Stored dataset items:
<<<<
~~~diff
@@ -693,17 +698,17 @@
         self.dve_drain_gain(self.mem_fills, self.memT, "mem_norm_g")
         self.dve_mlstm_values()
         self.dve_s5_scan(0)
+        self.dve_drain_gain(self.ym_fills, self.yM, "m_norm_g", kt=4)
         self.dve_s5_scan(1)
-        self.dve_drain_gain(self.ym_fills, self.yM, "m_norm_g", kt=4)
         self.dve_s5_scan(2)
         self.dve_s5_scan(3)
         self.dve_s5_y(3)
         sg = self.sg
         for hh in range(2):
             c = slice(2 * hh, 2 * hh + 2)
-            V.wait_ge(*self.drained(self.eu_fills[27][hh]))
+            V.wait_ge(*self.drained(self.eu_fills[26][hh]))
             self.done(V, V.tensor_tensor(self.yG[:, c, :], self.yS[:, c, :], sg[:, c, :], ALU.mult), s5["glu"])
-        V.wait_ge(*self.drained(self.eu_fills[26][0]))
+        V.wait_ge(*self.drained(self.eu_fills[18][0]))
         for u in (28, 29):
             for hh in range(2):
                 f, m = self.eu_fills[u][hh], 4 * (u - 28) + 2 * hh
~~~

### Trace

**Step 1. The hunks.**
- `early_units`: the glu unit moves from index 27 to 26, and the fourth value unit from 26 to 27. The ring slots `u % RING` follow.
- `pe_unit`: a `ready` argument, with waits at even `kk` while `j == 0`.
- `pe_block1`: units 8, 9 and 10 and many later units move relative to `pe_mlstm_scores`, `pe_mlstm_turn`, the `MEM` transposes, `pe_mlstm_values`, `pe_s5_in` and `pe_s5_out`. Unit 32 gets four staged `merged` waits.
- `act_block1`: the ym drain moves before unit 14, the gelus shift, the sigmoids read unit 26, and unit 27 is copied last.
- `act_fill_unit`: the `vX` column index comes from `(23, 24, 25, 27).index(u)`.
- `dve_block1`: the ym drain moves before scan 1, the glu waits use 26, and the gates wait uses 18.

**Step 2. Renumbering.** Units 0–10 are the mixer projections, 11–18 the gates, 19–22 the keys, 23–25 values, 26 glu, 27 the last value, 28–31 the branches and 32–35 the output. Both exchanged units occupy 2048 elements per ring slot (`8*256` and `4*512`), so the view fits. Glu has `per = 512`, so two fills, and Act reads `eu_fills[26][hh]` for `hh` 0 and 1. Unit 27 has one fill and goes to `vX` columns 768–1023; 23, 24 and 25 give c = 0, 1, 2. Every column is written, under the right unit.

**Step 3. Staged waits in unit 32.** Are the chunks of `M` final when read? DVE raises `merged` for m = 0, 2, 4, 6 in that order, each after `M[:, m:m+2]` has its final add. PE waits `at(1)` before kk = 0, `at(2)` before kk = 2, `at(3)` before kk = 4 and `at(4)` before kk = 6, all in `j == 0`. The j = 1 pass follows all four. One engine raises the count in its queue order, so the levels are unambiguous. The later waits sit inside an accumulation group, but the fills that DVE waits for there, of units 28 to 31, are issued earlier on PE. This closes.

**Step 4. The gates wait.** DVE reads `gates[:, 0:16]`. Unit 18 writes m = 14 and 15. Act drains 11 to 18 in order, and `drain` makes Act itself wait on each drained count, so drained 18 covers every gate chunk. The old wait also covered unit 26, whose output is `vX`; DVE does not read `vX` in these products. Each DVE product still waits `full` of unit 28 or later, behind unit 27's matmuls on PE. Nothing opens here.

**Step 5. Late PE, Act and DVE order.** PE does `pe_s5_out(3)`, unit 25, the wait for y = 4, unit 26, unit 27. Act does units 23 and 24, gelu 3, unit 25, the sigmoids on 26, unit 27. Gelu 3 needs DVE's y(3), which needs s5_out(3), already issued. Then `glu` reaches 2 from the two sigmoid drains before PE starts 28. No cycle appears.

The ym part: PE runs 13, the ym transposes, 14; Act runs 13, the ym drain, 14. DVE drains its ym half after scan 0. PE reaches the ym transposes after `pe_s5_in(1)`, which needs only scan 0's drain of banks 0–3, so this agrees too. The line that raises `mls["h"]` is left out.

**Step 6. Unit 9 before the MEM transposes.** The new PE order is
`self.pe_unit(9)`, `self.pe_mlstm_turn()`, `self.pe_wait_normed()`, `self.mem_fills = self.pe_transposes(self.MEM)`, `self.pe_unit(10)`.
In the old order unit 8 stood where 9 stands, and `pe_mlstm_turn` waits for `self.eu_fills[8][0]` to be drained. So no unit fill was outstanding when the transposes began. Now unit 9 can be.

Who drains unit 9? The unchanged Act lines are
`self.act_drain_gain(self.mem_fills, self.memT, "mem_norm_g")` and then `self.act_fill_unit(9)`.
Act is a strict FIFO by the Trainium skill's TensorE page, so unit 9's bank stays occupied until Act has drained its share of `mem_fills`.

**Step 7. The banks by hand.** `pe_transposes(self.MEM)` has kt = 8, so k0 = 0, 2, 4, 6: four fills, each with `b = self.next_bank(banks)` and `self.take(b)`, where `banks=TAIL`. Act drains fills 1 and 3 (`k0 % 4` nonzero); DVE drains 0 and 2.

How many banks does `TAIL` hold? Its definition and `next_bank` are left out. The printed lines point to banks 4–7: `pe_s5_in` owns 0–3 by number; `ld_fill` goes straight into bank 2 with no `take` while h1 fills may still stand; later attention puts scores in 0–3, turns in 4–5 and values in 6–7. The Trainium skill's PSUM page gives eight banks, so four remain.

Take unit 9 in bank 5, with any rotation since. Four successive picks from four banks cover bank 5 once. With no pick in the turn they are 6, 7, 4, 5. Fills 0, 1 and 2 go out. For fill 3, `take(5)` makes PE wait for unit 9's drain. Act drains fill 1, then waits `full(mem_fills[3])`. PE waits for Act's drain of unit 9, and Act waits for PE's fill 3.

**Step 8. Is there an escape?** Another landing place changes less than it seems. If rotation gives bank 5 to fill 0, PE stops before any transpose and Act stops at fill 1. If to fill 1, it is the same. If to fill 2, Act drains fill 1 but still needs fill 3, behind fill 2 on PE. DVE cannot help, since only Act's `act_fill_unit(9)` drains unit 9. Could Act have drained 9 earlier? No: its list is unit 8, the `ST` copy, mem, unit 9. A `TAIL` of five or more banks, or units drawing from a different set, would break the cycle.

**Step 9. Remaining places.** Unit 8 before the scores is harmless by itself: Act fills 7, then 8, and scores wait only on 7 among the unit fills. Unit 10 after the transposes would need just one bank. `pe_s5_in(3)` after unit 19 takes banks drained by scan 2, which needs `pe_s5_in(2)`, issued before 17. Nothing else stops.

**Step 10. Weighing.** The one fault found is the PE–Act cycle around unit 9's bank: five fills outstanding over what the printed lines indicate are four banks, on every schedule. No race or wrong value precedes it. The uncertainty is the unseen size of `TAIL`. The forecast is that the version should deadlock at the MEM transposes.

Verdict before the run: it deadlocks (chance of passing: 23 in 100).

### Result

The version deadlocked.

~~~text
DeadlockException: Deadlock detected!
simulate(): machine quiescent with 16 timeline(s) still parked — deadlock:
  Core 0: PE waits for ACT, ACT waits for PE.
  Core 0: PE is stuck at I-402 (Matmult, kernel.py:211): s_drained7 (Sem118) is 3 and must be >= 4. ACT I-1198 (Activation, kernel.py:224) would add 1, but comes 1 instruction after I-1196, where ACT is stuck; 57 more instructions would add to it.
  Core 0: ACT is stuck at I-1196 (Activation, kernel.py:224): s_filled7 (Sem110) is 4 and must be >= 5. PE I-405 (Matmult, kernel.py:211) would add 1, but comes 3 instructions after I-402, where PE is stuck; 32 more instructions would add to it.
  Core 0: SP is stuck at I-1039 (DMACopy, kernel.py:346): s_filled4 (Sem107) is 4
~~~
>>>>
REQUIRED WORK>
Only one stretch of the records above is wanted: the lines between the one holding "argument, with waits" and the one holding "Nothing opens here.", inclusive, reproduced exactly.

SOLVED PROBLEM>
- `pe_unit`: a `ready` argument, with waits at even `kk` while `j == 0`.
- `pe_block1`: units 8, 9 and 10 and many later units move relative to `pe_mlstm_scores`, `pe_mlstm_turn`, the `MEM` transposes, `pe_mlstm_values`, `pe_s5_in` and `pe_s5_out`. Unit 32 gets four staged `merged` waits.
- `act_block1`: the ym drain moves before unit 14, the gelus shift, the sigmoids read unit 26, and unit 27 is copied last.
- `act_fill_unit`: the `vX` column index comes from `(23, 24, 25, 27).index(u)`.
- `dve_block1`: the ym drain moves before scan 1, the glu waits use 26, and the gates wait uses 18.

**Step 2. Renumbering.** Units 0–10 are the mixer projections, 11–18 the gates, 19–22 the keys, 23–25 values, 26 glu, 27 the last value, 28–31 the branches and 32–35 the output. Both exchanged units occupy 2048 elements per ring slot (`8*256` and `4*512`), so the view fits. Glu has `per = 512`, so two fills, and Act reads `eu_fills[26][hh]` for `hh` 0 and 1. Unit 27 has one fill and goes to `vX` columns 768–1023; 23, 24 and 25 give c = 0, 1, 2. Every column is written, under the right unit.

**Step 3. Staged waits in unit 32.** Are the chunks of `M` final when read? DVE raises `merged` for m = 0, 2, 4, 6 in that order, each after `M[:, m:m+2]` has its final add. PE waits `at(1)` before kk = 0, `at(2)` before kk = 2, `at(3)` before kk = 4 and `at(4)` before kk = 6, all in `j == 0`. The j = 1 pass follows all four. One engine raises the count in its queue order, so the levels are unambiguous. The later waits sit inside an accumulation group, but the fills that DVE waits for there, of units 28 to 31, are issued earlier on PE. This closes.

**Step 4. The gates wait.** DVE reads `gates[:, 0:16]`. Unit 18 writes m = 14 and 15. Act drains 11 to 18 in order, and `drain` makes Act itself wait on each drained count, so drained 18 covers every gate chunk. The old wait also covered unit 26, whose output is `vX`; DVE does not read `vX` in these products. Each DVE product still waits `full` of unit 28 or later, behind unit 27's matmuls on PE. Nothing opens here.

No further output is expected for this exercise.